START Supplied records

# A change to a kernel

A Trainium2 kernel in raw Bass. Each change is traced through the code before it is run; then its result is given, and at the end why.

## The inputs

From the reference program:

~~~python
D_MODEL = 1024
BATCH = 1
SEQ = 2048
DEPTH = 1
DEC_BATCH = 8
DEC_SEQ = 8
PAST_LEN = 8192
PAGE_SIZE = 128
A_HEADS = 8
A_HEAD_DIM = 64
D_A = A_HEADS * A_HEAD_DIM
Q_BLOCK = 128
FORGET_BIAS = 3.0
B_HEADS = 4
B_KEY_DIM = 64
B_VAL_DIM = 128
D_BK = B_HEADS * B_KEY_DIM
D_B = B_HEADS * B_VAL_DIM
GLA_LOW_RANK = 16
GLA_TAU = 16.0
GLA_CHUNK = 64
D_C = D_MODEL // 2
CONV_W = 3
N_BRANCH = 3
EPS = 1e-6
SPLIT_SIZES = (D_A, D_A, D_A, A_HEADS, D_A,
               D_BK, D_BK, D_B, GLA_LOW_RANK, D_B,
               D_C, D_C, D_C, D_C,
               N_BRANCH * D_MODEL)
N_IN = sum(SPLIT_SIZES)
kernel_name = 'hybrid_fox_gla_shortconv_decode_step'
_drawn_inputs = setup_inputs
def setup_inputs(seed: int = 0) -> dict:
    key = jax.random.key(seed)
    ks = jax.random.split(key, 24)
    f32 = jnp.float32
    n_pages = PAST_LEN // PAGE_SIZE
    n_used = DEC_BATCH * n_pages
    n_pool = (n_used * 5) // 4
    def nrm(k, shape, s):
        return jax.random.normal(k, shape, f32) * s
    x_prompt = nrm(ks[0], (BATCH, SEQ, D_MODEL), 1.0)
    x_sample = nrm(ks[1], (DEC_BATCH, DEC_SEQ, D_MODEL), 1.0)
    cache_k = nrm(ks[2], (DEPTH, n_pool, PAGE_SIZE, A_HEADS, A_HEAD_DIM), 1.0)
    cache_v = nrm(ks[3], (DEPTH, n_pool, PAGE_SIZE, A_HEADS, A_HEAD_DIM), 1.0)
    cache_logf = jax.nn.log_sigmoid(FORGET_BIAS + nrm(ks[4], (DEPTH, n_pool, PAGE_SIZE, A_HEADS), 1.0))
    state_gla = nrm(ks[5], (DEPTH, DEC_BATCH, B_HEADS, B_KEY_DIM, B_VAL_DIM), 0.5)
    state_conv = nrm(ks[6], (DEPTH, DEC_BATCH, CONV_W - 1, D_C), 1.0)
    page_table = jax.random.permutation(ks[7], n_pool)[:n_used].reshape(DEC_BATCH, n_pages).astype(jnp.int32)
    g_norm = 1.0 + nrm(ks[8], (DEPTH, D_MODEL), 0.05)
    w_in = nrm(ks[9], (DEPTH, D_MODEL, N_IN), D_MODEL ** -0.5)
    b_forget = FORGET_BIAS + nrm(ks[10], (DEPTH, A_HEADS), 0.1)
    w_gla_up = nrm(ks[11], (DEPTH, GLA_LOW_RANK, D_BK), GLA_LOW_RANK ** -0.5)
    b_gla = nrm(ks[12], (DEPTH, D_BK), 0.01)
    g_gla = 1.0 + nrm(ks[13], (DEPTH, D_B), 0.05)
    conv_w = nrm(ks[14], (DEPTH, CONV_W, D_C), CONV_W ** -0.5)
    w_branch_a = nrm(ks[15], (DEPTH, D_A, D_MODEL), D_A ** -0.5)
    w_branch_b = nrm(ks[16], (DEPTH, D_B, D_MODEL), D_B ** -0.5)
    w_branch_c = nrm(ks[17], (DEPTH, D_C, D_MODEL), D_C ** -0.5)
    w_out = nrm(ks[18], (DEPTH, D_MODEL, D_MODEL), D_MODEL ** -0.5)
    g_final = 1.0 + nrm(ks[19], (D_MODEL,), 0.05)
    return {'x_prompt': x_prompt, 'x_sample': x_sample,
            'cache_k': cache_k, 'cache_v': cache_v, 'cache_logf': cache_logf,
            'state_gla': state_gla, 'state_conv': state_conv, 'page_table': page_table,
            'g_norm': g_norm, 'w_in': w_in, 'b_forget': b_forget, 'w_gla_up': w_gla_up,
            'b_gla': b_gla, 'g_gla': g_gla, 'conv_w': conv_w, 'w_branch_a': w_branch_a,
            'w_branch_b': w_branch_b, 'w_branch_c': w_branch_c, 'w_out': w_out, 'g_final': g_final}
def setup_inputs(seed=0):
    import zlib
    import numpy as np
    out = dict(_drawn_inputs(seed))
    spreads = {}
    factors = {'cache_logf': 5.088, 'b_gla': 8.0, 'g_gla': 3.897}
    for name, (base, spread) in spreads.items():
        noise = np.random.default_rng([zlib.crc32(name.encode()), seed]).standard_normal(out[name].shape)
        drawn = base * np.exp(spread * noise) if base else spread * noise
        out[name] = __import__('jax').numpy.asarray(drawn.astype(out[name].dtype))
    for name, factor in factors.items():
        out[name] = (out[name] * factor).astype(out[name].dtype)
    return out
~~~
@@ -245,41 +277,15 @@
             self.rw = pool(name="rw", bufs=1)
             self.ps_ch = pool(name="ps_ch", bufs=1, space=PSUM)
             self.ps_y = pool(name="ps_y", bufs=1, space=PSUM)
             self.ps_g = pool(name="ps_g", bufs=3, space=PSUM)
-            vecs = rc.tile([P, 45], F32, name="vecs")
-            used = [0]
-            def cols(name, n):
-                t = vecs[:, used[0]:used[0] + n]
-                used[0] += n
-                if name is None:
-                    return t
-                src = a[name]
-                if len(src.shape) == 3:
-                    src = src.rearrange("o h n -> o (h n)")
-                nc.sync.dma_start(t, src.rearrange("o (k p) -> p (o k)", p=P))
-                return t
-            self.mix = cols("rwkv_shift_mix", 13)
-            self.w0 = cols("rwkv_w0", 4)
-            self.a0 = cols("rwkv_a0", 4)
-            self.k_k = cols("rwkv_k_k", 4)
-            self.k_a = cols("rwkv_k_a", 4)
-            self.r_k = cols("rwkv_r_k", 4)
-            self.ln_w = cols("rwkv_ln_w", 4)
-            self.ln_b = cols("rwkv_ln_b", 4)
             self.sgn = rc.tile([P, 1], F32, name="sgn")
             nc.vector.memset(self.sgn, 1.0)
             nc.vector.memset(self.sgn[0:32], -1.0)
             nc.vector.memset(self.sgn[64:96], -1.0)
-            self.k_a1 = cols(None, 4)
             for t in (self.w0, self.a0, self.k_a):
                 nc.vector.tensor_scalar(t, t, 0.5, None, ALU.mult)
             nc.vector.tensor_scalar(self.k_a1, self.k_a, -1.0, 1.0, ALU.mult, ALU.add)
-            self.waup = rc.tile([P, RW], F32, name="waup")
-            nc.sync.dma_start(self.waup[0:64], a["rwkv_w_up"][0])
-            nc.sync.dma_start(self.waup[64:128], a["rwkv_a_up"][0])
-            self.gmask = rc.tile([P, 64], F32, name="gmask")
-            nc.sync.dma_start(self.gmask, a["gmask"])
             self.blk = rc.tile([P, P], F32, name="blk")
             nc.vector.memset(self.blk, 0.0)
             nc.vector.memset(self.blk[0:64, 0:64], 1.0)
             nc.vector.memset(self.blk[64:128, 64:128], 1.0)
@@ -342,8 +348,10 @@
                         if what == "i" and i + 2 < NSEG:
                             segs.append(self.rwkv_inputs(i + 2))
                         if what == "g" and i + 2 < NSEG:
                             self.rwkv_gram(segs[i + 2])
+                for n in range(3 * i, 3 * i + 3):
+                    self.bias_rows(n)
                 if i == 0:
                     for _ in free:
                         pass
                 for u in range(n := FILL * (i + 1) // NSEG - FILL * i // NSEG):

END Supplied records

In the listing above, locate each line with "bufs" and copy it.

             self.rw = pool(name="rw", bufs=1)
             self.ps_ch = pool(name="ps_ch", bufs=1, space=PSUM)
             self.ps_y = pool(name="ps_y", bufs=1, space=PSUM)
             self.ps_g = pool(name="ps_g", bufs=3, space=PSUM)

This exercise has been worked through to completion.